* [Input]:
=== Begin Enclosure ===

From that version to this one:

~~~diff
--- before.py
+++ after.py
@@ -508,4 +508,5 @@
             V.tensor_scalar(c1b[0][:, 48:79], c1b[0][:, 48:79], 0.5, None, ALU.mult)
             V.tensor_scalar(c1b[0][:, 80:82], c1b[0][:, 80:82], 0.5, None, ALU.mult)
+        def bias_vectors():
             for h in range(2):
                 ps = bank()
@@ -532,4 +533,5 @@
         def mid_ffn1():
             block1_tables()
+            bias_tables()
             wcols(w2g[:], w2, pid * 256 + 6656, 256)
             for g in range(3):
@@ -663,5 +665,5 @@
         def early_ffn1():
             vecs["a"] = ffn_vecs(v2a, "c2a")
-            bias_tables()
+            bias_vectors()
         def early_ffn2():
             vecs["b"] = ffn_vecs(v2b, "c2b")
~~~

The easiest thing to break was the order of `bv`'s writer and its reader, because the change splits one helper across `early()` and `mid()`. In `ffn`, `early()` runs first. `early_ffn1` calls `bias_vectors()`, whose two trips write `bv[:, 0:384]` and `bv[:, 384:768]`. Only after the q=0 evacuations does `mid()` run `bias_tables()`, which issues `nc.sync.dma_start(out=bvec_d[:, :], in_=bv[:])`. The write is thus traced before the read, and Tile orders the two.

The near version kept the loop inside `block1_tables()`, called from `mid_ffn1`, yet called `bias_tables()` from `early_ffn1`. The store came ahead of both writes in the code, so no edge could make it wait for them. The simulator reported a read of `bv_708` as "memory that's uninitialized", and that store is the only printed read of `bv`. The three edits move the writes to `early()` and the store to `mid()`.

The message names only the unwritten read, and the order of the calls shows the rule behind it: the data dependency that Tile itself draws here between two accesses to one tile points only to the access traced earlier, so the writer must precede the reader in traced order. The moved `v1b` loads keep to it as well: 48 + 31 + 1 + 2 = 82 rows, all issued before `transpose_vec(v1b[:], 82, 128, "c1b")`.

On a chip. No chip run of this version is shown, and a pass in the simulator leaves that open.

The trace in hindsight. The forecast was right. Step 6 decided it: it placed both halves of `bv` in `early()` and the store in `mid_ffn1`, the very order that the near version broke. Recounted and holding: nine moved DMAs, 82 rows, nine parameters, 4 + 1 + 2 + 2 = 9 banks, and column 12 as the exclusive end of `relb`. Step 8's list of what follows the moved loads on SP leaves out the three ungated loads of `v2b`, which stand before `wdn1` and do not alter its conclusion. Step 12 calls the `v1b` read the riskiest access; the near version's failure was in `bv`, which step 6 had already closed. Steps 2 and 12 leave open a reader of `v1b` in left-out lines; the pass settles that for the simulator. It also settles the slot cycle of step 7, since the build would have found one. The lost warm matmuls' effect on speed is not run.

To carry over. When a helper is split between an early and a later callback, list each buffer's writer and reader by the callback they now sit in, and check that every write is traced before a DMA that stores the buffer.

=== End Enclosure ===

* [What is expected]:
Copy out the lines above with "leaves" in them.

* [Solution for this problem]:
On a chip. No chip run of this version is shown, and a pass in the simulator leaves that open.
The trace in hindsight. The forecast was right. Step 6 decided it: it placed both halves of `bv` in `early()` and the store in `mid_ffn1`, the very order that the near version broke. Recounted and holding: nine moved DMAs, 82 rows, nine parameters, 4 + 1 + 2 + 2 = 9 banks, and column 12 as the exclusive end of `relb`. Step 8's list of what follows the moved loads on SP leaves out the three ungated loads of `v2b`, which stand before `wdn1` and do not alter its conclusion. Step 12 calls the `v1b` read the riskiest access; the near version's failure was in `bv`, which step 6 had already closed. Steps 2 and 12 leave open a reader of `v1b` in left-out lines; the pass settles that for the simulator. It also settles the slot cycle of step 7, since the build would have found one. The lost warm matmuls' effect on speed is not run.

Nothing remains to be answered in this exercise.